REQUIRED ACTION: Please copy each line from the entries that contains the string "halves".

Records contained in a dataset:

********************

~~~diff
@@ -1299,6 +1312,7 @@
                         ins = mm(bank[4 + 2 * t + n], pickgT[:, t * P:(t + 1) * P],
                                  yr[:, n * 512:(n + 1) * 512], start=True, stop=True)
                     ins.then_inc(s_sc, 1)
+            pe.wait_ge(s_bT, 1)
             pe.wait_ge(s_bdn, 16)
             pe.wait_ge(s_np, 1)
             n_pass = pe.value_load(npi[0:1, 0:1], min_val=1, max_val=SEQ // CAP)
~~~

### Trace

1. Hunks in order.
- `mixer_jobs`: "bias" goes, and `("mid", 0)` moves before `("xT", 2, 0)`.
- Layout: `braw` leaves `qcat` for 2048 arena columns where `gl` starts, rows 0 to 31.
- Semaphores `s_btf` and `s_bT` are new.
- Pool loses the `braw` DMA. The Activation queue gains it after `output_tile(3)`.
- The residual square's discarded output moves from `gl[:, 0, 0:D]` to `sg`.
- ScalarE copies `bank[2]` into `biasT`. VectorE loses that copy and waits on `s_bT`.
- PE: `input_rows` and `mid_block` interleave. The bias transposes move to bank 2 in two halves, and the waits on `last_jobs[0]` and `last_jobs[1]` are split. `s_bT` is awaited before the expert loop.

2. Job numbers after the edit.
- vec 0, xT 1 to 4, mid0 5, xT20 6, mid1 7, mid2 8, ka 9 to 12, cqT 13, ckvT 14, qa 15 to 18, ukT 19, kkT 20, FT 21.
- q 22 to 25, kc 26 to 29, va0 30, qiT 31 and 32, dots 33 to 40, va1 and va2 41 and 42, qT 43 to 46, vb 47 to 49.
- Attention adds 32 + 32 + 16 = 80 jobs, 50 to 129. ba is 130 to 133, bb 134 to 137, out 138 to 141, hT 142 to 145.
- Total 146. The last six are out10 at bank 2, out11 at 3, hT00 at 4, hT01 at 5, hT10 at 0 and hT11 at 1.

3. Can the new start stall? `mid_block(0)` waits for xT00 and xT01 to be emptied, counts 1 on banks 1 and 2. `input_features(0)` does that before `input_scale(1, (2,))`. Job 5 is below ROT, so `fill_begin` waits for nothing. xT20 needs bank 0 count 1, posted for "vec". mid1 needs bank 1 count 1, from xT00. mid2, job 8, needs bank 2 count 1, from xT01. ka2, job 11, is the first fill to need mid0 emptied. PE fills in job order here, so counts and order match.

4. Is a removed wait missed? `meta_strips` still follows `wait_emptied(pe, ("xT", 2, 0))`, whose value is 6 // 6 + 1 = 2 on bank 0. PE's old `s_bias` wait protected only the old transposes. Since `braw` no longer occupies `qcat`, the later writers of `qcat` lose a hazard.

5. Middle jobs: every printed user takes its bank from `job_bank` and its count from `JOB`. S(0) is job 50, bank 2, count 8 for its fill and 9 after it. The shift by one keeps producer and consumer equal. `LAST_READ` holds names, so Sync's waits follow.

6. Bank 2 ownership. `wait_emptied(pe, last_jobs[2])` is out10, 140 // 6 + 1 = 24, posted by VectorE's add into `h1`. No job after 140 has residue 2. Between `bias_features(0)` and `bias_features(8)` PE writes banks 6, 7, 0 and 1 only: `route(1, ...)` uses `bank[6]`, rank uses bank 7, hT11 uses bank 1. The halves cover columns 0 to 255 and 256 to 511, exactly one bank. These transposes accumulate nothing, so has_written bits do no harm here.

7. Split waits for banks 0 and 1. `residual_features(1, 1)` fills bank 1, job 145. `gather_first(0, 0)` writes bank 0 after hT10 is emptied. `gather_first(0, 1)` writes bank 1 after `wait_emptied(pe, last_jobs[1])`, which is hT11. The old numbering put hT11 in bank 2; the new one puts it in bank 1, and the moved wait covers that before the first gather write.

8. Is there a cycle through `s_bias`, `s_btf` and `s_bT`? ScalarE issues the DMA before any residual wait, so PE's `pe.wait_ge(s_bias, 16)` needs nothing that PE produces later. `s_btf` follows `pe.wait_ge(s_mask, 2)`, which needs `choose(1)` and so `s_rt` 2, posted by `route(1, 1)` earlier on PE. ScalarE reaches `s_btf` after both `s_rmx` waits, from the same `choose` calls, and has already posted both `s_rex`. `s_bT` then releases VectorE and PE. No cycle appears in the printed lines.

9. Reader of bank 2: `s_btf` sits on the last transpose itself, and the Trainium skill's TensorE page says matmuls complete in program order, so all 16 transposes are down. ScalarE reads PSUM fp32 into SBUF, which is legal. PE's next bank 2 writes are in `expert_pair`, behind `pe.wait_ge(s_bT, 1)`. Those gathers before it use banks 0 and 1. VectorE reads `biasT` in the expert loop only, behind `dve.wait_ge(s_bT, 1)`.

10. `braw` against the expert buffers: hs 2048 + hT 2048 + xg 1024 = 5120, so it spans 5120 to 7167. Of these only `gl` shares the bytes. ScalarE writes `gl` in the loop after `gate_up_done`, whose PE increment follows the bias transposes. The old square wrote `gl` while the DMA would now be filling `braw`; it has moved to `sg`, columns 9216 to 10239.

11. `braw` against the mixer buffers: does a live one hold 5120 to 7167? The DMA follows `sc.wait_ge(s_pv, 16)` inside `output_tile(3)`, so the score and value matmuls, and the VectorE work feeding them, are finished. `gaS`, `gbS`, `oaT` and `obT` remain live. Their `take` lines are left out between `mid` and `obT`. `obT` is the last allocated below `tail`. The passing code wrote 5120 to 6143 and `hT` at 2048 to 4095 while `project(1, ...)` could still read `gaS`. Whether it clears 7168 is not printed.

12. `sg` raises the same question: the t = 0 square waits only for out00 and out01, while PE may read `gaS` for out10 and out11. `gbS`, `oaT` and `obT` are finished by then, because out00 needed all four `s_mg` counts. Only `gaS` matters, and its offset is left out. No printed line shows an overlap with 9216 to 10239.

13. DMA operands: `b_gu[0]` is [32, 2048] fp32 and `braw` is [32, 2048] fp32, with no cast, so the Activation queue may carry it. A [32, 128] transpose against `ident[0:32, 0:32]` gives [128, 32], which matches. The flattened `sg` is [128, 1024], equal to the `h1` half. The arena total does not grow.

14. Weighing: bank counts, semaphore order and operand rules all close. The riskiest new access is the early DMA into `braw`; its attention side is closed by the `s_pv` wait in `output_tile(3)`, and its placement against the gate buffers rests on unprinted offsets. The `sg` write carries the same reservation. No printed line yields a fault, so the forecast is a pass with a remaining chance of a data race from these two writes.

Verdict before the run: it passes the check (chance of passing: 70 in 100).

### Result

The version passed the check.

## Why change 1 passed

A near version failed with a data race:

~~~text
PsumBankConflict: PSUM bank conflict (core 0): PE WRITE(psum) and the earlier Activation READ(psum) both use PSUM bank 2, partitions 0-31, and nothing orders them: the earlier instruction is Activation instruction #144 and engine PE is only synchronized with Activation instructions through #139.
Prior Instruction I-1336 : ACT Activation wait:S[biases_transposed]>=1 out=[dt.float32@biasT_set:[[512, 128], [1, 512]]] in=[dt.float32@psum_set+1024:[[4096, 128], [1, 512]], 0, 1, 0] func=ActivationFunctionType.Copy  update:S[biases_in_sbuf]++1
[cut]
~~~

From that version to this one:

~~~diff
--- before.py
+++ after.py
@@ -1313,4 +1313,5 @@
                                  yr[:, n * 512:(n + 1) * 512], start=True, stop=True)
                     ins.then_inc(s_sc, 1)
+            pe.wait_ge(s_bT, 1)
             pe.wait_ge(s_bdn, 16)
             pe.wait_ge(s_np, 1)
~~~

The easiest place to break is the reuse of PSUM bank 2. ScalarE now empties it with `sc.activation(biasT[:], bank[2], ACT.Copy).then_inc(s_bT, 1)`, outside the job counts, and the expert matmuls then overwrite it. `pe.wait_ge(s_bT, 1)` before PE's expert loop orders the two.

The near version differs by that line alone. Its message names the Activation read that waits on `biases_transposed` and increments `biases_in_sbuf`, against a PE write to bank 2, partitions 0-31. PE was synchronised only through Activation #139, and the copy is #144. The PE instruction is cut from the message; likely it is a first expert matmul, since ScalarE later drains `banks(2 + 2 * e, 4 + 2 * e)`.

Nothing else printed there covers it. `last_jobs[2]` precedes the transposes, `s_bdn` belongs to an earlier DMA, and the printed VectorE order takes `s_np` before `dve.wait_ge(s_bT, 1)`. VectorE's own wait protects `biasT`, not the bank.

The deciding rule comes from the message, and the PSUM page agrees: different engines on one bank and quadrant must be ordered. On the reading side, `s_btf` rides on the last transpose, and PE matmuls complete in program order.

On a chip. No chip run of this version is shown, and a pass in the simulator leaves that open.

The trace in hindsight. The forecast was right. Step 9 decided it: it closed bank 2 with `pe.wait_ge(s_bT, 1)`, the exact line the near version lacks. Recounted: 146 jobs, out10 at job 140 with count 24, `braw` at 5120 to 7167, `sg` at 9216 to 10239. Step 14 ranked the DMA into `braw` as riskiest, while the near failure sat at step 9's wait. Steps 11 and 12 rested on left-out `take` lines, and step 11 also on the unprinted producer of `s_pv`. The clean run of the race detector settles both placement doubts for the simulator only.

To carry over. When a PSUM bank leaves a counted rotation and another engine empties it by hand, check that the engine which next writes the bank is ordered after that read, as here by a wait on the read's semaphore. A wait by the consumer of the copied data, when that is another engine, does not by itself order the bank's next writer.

********************

WORKED SOLUTION:
- PE: `input_rows` and `mid_block` interleave. The bias transposes move to bank 2 in two halves, and the waits on `last_jobs[0]` and `last_jobs[1]` are split. `s_bT` is awaited before the expert loop.
6. Bank 2 ownership. `wait_emptied(pe, last_jobs[2])` is out10, 140 // 6 + 1 = 24, posted by VectorE's add into `h1`. No job after 140 has residue 2. Between `bias_features(0)` and `bias_features(8)` PE writes banks 6, 7, 0 and 1 only: `route(1, ...)` uses `bank[6]`, rank uses bank 7, hT11 uses bank 1. The halves cover columns 0 to 255 and 256 to 511, exactly one bank. These transposes accumulate nothing, so has_written bits do no harm here.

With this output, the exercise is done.